Exercise directions ::
Take every line from the material that has the word "left" in it.

......

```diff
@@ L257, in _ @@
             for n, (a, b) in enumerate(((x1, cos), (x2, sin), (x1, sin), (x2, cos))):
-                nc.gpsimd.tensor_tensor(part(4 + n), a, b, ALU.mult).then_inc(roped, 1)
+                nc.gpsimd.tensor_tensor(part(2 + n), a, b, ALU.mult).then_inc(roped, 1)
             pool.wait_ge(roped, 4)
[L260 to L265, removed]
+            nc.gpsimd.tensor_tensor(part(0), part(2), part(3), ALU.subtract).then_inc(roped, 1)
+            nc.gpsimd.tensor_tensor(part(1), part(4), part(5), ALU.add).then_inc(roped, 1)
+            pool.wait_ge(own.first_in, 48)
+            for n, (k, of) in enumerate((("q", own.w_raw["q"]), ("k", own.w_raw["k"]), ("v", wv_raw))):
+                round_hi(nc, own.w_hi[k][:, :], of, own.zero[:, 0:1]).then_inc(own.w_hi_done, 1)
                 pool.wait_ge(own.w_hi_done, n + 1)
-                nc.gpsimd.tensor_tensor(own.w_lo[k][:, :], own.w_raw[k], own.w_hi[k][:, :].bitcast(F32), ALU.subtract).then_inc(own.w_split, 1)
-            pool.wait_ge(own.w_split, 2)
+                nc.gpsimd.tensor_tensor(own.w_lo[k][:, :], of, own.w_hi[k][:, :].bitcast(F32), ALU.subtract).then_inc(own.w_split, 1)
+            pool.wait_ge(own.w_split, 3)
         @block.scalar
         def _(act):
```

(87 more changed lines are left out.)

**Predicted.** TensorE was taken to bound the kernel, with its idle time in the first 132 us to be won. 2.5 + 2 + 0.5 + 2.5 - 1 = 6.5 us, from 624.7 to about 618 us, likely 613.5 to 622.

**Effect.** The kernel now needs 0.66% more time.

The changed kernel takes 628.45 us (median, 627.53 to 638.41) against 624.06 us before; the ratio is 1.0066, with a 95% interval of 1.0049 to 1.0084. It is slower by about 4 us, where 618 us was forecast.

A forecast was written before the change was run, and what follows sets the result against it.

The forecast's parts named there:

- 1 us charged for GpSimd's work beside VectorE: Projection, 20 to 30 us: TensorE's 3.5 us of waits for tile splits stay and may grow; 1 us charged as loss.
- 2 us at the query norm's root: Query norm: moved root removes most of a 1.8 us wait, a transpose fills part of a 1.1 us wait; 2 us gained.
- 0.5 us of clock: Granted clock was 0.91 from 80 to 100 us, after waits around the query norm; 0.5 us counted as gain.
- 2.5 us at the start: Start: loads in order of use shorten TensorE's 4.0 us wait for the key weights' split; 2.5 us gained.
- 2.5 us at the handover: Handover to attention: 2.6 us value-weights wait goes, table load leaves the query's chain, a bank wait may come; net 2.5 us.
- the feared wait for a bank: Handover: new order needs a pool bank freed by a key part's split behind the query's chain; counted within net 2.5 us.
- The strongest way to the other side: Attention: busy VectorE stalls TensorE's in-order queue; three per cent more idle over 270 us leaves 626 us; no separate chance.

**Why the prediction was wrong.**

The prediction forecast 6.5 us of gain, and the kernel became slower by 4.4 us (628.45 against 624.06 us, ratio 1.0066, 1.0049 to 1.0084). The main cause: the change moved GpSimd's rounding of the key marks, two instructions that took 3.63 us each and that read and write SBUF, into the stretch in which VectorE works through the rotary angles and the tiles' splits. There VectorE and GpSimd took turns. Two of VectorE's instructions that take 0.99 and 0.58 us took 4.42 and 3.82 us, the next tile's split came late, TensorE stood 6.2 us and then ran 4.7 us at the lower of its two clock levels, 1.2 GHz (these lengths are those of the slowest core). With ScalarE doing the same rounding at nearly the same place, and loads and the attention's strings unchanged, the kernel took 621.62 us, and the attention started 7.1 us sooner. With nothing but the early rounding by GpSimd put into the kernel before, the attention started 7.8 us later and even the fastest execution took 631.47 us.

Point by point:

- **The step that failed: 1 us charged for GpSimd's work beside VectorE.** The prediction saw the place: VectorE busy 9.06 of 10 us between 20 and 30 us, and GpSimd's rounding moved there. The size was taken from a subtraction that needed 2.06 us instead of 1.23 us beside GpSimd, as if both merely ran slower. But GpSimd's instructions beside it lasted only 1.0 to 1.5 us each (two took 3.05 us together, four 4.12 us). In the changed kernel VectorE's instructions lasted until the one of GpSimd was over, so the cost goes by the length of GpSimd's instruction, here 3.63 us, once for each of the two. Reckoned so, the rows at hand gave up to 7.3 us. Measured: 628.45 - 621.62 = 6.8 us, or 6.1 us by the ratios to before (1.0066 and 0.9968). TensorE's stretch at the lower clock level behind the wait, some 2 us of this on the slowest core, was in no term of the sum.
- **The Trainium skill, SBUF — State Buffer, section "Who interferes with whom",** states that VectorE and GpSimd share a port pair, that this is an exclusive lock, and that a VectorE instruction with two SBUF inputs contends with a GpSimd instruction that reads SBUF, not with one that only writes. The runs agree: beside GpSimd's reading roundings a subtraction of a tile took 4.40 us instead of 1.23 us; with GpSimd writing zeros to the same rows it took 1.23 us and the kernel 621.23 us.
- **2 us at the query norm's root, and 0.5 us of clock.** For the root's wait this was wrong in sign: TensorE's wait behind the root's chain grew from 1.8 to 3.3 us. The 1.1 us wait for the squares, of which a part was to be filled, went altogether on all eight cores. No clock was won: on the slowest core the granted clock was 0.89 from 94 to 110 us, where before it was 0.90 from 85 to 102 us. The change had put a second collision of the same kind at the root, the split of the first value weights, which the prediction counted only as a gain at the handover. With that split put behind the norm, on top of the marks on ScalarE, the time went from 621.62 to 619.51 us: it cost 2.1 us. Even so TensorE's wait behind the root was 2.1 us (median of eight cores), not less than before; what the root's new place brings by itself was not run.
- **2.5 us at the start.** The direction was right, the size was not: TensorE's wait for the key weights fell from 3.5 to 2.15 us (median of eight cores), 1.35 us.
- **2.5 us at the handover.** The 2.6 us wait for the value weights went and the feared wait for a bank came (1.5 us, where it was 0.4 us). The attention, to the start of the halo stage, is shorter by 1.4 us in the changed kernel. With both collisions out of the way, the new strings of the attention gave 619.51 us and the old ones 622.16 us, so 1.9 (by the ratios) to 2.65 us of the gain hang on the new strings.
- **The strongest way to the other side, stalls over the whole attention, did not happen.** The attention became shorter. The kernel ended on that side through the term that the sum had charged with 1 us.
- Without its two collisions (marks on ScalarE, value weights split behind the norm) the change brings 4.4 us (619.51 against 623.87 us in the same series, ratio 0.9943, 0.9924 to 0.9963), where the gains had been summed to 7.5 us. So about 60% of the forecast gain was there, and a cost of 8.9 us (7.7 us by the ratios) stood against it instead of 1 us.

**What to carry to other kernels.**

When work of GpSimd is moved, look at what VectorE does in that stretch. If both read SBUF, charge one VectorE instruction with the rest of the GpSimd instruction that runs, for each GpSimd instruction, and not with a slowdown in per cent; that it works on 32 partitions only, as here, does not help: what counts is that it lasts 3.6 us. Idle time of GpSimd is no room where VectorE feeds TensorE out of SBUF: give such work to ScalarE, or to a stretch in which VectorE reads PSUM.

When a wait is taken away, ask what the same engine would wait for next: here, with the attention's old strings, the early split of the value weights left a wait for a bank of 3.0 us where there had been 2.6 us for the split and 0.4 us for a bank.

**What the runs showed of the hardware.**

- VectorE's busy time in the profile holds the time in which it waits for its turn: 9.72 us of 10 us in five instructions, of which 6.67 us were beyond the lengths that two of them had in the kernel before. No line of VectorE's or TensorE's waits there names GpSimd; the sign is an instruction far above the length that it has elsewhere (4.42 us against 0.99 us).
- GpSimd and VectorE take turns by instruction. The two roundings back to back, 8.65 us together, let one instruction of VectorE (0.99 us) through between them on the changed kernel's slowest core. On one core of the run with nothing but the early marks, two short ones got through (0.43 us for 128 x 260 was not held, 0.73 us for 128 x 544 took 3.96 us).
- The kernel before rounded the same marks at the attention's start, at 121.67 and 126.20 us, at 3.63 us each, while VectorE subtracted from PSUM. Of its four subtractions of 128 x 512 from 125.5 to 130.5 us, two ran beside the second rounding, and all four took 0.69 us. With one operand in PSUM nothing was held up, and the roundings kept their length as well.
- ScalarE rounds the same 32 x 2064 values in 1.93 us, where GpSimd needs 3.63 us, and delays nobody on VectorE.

......

Response box ::
(87 more changed lines are left out.)
When a wait is taken away, ask what the same engine would wait for next: here, with the attention's old strings, the early split of the value weights left a wait for a bank of 3.0 us where there had been 2.6 us for the split and 0.4 us for a bank.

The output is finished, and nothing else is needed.